** LISTED RECORDS **
┌──
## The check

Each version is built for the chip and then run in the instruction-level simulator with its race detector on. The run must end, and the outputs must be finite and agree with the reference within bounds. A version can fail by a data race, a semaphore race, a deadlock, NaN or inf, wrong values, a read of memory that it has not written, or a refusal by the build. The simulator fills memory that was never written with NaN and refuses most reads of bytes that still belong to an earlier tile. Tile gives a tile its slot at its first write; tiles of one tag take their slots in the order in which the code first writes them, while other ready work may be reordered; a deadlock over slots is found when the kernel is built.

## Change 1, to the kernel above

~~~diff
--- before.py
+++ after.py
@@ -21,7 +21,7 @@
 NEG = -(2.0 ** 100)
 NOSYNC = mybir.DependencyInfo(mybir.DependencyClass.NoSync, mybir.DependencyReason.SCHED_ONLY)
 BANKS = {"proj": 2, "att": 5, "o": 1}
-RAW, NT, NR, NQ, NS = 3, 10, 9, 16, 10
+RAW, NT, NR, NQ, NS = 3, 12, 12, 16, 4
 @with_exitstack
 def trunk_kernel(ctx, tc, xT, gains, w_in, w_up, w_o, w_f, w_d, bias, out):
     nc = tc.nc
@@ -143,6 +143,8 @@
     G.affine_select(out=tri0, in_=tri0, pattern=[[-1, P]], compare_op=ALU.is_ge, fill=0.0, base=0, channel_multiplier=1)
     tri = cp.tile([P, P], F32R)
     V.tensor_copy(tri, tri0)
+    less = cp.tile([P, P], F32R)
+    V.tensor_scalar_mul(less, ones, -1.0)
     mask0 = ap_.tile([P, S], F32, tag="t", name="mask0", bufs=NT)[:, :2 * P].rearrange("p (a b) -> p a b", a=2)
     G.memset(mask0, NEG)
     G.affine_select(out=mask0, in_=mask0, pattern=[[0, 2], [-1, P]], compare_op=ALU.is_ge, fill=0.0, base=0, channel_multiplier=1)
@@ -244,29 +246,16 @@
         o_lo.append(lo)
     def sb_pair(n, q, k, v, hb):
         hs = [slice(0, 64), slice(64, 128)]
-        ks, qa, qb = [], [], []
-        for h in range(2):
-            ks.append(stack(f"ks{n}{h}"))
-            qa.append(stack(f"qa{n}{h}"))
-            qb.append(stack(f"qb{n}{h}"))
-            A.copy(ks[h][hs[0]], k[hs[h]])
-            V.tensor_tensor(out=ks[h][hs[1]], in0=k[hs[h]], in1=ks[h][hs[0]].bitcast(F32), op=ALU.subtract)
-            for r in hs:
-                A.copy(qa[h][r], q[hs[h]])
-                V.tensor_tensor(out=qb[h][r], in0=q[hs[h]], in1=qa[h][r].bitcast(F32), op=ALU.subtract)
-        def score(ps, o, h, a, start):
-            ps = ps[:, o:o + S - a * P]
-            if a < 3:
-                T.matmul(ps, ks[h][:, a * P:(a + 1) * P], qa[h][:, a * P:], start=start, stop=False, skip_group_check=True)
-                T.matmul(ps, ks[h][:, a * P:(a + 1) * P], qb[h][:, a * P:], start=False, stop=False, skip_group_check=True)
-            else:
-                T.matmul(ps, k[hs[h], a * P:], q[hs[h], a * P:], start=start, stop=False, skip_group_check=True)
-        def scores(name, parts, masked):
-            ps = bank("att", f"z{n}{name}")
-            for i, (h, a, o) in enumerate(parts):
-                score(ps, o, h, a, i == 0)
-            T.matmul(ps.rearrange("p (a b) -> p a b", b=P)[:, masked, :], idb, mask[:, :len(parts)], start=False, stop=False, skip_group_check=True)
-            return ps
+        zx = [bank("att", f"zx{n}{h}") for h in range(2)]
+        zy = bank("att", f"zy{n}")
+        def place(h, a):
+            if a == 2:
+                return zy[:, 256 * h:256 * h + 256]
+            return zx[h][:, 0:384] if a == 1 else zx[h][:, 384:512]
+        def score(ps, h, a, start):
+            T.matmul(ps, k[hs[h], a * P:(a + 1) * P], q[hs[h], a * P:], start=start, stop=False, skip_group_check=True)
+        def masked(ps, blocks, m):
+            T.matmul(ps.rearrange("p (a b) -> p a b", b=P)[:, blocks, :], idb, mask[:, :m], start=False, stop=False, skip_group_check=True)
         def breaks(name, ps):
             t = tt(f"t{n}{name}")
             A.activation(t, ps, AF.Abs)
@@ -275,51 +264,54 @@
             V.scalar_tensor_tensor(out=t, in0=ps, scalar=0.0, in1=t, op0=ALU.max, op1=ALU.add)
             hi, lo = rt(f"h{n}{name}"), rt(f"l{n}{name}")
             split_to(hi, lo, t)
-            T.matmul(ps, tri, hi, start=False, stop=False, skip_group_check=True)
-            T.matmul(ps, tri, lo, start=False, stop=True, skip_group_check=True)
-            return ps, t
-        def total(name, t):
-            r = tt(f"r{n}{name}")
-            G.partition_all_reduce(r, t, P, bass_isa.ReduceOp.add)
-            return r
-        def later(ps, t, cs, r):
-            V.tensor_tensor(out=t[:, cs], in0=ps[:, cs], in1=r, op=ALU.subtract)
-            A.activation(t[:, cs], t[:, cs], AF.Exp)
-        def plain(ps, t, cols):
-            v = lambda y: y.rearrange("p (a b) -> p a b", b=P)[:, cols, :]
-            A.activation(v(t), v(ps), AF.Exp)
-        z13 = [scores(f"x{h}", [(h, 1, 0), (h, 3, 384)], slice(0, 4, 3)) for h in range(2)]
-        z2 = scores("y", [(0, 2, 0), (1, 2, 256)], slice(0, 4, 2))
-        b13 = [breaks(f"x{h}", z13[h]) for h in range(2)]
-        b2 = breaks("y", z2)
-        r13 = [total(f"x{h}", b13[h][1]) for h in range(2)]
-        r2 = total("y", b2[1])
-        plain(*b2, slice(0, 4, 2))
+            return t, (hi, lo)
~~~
└──
** TASK GOAL **
Every line in the data that holds the string "cols" should be copied.

** OUTPUT FOR THIS TASK **
-        def plain(ps, t, cols):
-            v = lambda y: y.rearrange("p (a b) -> p a b", b=P)[:, cols, :]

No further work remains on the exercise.